### Records provided:
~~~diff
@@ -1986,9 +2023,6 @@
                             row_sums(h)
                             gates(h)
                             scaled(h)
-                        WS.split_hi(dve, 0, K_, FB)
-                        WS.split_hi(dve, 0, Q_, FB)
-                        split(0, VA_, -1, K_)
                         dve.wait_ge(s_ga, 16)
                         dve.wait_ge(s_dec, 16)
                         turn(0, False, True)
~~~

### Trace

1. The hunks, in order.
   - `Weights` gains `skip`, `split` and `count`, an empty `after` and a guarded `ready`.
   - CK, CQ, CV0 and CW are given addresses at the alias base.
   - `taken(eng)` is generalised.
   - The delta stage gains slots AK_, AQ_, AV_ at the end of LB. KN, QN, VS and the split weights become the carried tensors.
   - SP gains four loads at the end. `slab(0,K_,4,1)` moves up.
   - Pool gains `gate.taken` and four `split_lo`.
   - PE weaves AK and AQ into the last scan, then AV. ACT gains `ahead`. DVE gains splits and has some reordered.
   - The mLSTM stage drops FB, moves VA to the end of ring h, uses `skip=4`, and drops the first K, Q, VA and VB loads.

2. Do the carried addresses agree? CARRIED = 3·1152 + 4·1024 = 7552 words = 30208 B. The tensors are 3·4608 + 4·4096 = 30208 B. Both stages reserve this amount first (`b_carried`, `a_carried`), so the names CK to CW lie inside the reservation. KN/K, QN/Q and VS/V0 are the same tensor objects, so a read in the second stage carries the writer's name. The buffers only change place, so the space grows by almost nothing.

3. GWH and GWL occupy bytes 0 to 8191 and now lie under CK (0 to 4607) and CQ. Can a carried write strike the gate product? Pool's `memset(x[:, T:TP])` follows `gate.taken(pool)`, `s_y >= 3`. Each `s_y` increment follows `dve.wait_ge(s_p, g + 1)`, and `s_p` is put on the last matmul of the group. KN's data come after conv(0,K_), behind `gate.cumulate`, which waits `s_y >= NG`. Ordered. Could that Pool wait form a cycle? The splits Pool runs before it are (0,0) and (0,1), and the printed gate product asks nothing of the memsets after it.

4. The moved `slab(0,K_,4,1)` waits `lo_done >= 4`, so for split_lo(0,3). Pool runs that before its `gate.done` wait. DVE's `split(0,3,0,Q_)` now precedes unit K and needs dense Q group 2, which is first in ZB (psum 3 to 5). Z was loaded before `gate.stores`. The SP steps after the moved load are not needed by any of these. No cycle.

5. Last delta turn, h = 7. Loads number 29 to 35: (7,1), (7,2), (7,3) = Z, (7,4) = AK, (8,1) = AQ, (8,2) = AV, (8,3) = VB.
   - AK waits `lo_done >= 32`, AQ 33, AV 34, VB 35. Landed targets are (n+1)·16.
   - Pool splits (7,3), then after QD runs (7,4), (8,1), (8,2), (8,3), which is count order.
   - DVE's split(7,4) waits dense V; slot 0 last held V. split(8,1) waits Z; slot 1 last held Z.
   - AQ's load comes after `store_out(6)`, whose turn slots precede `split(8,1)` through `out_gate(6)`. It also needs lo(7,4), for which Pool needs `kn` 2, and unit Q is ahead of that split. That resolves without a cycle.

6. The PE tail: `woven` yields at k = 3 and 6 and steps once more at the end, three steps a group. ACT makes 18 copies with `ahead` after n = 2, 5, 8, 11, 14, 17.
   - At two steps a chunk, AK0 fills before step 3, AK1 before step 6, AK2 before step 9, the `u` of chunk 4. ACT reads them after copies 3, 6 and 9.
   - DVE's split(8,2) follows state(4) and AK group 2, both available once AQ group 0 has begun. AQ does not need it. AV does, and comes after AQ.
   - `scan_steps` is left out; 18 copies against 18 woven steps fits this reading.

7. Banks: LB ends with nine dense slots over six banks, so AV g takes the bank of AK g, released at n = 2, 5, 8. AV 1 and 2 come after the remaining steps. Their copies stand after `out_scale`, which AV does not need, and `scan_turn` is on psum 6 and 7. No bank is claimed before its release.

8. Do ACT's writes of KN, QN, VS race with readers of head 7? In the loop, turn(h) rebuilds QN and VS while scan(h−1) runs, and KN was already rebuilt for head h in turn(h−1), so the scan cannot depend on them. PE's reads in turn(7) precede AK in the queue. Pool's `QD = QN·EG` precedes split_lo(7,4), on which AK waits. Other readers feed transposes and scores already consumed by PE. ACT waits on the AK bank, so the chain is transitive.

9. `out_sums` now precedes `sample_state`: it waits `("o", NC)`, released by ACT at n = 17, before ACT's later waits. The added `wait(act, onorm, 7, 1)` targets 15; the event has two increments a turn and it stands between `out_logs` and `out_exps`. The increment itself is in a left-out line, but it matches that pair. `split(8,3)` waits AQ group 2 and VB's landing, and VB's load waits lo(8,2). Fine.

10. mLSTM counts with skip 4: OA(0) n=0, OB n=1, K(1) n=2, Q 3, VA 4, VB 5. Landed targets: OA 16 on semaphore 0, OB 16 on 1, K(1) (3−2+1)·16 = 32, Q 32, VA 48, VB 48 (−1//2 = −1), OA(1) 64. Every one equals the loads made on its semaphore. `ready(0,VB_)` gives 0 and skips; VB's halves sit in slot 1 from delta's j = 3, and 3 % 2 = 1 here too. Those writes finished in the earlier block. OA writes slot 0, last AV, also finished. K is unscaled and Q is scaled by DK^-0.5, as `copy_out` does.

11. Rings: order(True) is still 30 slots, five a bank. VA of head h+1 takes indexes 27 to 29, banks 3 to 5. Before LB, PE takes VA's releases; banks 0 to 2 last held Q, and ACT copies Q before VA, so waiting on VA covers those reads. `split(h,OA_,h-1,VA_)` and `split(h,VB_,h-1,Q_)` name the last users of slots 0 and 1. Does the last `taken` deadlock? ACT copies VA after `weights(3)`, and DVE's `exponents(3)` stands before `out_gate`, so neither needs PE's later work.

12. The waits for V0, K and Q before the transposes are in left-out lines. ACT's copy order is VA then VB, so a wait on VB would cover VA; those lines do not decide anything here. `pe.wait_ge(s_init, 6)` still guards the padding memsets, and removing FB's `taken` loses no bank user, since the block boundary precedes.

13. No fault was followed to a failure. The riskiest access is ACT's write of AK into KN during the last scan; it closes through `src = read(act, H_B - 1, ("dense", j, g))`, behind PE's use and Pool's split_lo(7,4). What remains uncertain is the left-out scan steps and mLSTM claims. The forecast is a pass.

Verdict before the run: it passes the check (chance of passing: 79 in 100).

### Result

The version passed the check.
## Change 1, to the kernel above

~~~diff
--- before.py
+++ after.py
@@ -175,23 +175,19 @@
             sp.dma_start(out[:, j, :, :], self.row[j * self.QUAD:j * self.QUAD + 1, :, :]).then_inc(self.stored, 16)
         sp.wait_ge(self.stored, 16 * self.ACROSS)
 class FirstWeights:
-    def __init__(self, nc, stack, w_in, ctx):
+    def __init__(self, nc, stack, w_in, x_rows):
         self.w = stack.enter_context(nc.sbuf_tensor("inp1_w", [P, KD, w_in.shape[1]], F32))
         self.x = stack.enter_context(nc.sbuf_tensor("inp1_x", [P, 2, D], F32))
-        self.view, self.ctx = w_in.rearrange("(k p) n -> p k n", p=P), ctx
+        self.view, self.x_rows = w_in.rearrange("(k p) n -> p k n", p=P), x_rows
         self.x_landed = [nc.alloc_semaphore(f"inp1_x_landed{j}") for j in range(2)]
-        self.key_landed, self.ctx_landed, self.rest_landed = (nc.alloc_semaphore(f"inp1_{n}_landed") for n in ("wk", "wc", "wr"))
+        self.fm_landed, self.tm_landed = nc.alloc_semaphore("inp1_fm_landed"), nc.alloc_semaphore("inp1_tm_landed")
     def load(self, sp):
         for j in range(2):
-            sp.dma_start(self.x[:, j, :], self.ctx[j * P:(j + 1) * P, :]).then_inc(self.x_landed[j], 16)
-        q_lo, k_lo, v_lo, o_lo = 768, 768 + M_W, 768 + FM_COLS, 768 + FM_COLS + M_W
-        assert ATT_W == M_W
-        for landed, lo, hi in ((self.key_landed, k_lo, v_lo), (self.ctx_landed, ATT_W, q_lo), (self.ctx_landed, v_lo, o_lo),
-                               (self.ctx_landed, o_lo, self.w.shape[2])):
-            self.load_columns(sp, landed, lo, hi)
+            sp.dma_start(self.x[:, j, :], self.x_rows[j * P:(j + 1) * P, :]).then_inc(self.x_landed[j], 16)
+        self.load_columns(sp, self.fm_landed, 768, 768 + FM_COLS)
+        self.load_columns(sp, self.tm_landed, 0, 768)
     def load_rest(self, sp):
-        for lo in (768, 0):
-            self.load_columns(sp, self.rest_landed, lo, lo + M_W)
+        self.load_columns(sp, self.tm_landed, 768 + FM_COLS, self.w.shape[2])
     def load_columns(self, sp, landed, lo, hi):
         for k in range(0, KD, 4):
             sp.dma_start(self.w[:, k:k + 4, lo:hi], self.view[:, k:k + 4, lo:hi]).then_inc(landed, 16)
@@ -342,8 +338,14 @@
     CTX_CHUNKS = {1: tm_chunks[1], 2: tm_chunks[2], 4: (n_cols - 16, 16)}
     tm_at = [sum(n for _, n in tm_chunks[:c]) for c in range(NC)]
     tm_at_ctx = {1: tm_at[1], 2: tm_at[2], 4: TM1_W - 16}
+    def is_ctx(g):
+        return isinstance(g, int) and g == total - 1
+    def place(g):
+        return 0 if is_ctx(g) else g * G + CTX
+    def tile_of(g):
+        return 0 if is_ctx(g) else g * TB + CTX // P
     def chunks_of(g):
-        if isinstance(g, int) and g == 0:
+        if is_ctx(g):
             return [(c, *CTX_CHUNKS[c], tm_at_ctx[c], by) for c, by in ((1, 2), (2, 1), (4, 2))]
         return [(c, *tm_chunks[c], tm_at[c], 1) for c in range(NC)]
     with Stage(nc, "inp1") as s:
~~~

### Your objective:
Wherever the string "addresses" is found in the listing above, copy the line that contains it.

### Response:
   - CK, CQ, CV0 and CW are given addresses at the alias base.
2. Do the carried addresses agree? CARRIED = 3·1152 + 4·1024 = 7552 words = 30208 B. The tensors are 3·4608 + 4·4096 = 30208 B. Both stages reserve this amount first (`b_carried`, `a_carried`), so the names CK to CW lie inside the reservation. KN/K, QN/Q and VS/V0 are the same tensor objects, so a read in the second stage carries the writer's name. The buffers only change place, so the space grows by almost nothing.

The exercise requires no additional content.